--- RECORDS PROVIDED Enclosed Below ---

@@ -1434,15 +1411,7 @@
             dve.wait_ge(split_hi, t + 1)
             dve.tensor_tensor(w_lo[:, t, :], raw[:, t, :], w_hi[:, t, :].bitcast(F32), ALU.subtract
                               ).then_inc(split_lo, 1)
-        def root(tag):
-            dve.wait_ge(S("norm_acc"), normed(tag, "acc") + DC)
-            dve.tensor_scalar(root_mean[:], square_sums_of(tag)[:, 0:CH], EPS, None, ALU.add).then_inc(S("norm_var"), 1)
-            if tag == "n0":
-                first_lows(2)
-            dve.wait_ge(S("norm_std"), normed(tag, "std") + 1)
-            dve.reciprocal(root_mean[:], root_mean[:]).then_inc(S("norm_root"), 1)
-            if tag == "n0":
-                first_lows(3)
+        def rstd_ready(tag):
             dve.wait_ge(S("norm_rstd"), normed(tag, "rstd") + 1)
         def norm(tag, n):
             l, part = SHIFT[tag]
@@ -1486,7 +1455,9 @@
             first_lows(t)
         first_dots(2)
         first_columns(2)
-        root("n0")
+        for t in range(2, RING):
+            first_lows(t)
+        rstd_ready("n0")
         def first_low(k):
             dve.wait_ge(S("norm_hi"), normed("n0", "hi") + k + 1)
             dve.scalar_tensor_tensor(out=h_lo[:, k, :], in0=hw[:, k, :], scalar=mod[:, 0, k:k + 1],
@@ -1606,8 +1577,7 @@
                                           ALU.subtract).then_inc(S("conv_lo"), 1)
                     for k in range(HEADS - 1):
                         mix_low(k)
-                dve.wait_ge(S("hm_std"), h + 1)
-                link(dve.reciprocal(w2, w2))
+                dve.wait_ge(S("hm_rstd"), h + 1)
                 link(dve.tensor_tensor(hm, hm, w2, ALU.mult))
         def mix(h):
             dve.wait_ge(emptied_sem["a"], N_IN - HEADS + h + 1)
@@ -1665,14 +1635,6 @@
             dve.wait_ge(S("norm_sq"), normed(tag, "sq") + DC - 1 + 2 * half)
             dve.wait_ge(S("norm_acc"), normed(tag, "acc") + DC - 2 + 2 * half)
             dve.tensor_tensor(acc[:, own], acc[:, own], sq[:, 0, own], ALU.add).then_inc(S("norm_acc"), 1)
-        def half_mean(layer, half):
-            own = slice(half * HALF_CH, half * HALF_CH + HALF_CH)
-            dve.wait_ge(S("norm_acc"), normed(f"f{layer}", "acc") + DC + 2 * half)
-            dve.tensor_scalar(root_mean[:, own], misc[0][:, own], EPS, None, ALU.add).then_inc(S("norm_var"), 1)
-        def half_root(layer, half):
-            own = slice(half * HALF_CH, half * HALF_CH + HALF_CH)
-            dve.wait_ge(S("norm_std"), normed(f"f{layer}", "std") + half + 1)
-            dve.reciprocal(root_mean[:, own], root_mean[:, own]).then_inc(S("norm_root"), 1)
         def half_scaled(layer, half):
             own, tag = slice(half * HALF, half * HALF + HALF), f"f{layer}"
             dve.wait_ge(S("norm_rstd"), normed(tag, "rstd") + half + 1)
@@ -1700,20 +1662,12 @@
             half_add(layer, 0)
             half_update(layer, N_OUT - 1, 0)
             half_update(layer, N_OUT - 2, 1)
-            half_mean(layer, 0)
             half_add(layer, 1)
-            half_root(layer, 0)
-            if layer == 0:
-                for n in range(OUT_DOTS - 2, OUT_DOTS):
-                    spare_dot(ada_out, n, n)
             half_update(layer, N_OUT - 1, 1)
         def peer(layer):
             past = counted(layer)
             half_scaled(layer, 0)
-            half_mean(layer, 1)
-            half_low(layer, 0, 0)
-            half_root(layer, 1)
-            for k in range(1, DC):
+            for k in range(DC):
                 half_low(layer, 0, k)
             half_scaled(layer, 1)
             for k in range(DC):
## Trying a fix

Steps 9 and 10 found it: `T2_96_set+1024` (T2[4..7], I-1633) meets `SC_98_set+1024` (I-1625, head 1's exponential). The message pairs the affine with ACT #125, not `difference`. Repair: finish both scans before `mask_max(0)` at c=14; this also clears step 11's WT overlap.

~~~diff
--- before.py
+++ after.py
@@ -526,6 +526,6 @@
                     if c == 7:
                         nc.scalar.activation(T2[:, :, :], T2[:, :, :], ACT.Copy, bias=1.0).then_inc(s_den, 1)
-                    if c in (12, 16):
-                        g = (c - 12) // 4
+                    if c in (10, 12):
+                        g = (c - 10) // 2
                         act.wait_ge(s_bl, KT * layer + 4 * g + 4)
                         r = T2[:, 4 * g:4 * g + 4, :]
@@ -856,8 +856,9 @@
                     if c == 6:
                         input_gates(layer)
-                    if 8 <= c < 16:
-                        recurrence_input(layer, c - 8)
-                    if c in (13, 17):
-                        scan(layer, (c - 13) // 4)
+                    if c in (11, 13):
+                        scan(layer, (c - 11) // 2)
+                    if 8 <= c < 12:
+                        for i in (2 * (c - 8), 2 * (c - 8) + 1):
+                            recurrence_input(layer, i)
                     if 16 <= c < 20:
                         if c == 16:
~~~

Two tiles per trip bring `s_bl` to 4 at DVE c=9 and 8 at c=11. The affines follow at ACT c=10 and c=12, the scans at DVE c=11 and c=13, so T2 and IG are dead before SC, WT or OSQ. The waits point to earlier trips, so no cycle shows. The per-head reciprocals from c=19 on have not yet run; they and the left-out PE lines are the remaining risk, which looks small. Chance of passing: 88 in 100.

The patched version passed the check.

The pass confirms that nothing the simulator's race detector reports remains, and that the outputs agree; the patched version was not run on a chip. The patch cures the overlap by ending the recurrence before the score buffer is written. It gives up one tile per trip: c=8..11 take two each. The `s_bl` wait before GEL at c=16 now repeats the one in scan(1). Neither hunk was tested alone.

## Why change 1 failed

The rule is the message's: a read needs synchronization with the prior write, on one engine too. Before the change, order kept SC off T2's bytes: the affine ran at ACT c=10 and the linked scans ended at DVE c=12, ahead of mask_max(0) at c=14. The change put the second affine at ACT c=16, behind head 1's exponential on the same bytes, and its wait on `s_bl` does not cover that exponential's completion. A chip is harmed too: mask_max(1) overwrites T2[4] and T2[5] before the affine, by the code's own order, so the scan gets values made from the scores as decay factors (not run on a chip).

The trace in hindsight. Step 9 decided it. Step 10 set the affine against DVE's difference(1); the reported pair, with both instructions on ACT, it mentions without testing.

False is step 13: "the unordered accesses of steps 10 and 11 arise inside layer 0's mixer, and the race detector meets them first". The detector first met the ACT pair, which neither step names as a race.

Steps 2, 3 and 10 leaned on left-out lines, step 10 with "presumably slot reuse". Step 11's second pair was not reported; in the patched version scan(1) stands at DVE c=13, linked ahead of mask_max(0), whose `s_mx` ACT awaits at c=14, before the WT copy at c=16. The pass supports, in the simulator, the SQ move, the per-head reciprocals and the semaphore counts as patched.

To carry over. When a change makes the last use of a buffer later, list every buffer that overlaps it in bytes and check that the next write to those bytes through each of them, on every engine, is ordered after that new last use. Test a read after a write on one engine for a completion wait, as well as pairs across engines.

--- End of Enclosed RECORDS PROVIDED ---

TASK TO CARRY OUT:
Among the lines above, find those holding "trip" and copy each one.

ANSWER SPACE:
Two tiles per trip bring `s_bl` to 4 at DVE c=9 and 8 at c=11. The affines follow at ACT c=10 and c=12, the scans at DVE c=11 and c=13, so T2 and IG are dead before SC, WT or OSQ. The waits point to earlier trips, so no cycle shows. The per-head reciprocals from c=19 on have not yet run; they and the left-out PE lines are the remaining risk, which looks small. Chance of passing: 88 in 100.
The pass confirms that nothing the simulator's race detector reports remains, and that the outputs agree; the patched version was not run on a chip. The patch cures the overlap by ending the recurrence before the score buffer is written. It gives up one tile per trip: c=8..11 take two each. The `s_bl` wait before GEL at c=16 now repeats the one in scan(1). Neither hunk was tested alone.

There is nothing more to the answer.